[ACTION ITEM]
Output exactly the line containing "SemaphoreRace: PE (I-5605)" and each line after it through the last line of the records, and nothing else.

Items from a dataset
⁂
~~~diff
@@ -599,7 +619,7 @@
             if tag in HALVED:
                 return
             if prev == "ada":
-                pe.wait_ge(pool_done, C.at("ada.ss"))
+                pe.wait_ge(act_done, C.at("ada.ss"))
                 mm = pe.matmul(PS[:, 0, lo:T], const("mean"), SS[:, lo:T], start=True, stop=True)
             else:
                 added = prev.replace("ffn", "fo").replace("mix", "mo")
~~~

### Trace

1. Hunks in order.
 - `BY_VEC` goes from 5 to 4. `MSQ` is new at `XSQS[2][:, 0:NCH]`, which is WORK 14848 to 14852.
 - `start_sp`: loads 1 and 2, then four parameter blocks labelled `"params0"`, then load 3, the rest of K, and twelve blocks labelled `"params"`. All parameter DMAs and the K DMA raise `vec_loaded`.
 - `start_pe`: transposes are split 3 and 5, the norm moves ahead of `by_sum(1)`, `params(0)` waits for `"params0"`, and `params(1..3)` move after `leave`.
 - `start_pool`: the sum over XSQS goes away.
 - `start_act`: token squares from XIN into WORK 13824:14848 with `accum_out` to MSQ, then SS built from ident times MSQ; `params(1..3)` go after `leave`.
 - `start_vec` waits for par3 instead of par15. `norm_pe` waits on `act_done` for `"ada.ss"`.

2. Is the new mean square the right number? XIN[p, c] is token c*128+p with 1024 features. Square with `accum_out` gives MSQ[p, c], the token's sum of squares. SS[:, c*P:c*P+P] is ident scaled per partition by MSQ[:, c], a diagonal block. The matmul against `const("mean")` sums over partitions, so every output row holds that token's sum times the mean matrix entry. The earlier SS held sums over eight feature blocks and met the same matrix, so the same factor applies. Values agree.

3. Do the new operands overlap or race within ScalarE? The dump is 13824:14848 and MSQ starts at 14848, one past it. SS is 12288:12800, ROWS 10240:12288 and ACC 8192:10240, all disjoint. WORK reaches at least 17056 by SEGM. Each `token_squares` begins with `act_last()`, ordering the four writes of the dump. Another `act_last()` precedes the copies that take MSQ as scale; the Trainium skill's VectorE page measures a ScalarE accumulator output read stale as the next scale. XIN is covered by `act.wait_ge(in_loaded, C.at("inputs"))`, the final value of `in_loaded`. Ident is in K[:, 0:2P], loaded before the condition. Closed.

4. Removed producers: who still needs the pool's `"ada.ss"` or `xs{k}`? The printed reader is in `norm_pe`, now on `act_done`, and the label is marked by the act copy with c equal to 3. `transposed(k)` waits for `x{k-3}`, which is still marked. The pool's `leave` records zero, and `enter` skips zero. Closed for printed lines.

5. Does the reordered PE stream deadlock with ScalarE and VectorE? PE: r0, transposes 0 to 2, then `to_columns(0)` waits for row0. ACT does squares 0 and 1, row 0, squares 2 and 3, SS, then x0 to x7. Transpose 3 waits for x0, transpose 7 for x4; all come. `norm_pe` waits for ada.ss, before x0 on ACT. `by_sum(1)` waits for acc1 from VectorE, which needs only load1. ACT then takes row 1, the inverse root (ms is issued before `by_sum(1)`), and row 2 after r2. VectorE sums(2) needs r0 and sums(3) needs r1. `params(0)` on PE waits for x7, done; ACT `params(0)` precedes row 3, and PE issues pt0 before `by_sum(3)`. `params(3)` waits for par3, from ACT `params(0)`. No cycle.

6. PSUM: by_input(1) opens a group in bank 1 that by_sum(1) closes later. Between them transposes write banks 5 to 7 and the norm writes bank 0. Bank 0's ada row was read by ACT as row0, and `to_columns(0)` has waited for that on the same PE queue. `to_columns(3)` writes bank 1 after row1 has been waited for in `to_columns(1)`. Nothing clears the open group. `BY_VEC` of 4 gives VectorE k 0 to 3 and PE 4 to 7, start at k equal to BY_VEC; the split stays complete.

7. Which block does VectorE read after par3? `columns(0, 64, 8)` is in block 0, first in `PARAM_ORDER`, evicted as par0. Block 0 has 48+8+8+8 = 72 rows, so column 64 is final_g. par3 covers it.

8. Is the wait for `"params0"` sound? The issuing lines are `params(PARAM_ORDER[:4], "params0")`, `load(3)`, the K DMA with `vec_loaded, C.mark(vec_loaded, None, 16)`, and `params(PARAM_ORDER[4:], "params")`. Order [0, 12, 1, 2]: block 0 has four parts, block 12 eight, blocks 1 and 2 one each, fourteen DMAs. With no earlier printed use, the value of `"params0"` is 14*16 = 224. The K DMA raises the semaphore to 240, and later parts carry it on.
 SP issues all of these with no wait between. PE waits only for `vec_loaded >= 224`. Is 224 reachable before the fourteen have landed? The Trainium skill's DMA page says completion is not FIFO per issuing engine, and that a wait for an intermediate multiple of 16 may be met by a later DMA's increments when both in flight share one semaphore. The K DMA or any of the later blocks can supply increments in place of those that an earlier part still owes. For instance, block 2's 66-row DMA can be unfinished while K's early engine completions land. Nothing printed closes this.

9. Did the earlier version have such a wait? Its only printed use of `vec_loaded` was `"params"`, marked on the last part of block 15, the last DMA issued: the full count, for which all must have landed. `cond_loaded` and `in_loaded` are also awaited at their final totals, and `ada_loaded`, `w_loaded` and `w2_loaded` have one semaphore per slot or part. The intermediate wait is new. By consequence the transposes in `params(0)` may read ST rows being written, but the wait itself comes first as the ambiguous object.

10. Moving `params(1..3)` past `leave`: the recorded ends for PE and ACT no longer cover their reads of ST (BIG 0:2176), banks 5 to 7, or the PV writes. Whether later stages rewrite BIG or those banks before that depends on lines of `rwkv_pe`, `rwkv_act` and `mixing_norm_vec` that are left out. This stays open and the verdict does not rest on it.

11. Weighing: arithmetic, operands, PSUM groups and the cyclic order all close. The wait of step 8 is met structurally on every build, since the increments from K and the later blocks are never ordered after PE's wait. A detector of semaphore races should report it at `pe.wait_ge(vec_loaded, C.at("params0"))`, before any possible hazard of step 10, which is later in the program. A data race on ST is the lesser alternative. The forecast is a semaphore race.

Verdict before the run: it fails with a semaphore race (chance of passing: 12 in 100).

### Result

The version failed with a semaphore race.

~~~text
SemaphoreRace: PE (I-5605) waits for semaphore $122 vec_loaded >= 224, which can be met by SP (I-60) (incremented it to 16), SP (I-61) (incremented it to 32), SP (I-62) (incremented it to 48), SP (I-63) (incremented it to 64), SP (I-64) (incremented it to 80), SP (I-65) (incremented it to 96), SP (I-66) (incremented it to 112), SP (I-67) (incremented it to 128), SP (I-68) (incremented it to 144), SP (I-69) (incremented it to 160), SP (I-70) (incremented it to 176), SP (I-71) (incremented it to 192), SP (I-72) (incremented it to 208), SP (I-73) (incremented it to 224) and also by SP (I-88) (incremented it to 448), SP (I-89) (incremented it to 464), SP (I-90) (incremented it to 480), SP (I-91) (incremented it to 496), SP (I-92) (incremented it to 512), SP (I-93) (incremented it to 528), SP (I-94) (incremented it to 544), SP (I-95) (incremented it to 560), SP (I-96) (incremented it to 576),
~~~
⁂
[RESPONSE BOX]
SemaphoreRace: PE (I-5605) waits for semaphore $122 vec_loaded >= 224, which can be met by SP (I-60) (incremented it to 16), SP (I-61) (incremented it to 32), SP (I-62) (incremented it to 48), SP (I-63) (incremented it to 64), SP (I-64) (incremented it to 80), SP (I-65) (incremented it to 96), SP (I-66) (incremented it to 112), SP (I-67) (incremented it to 128), SP (I-68) (incremented it to 144), SP (I-69) (incremented it to 160), SP (I-70) (incremented it to 176), SP (I-71) (incremented it to 192), SP (I-72) (incremented it to 208), SP (I-73) (incremented it to 224) and also by SP (I-88) (incremented it to 448), SP (I-89) (incremented it to 464), SP (I-90) (incremented it to 480), SP (I-91) (incremented it to 496), SP (I-92) (incremented it to 512), SP (I-93) (incremented it to 528), SP (I-94) (incremented it to 544), SP (I-95) (incremented it to 560), SP (I-96) (incremented it to 576),
~~~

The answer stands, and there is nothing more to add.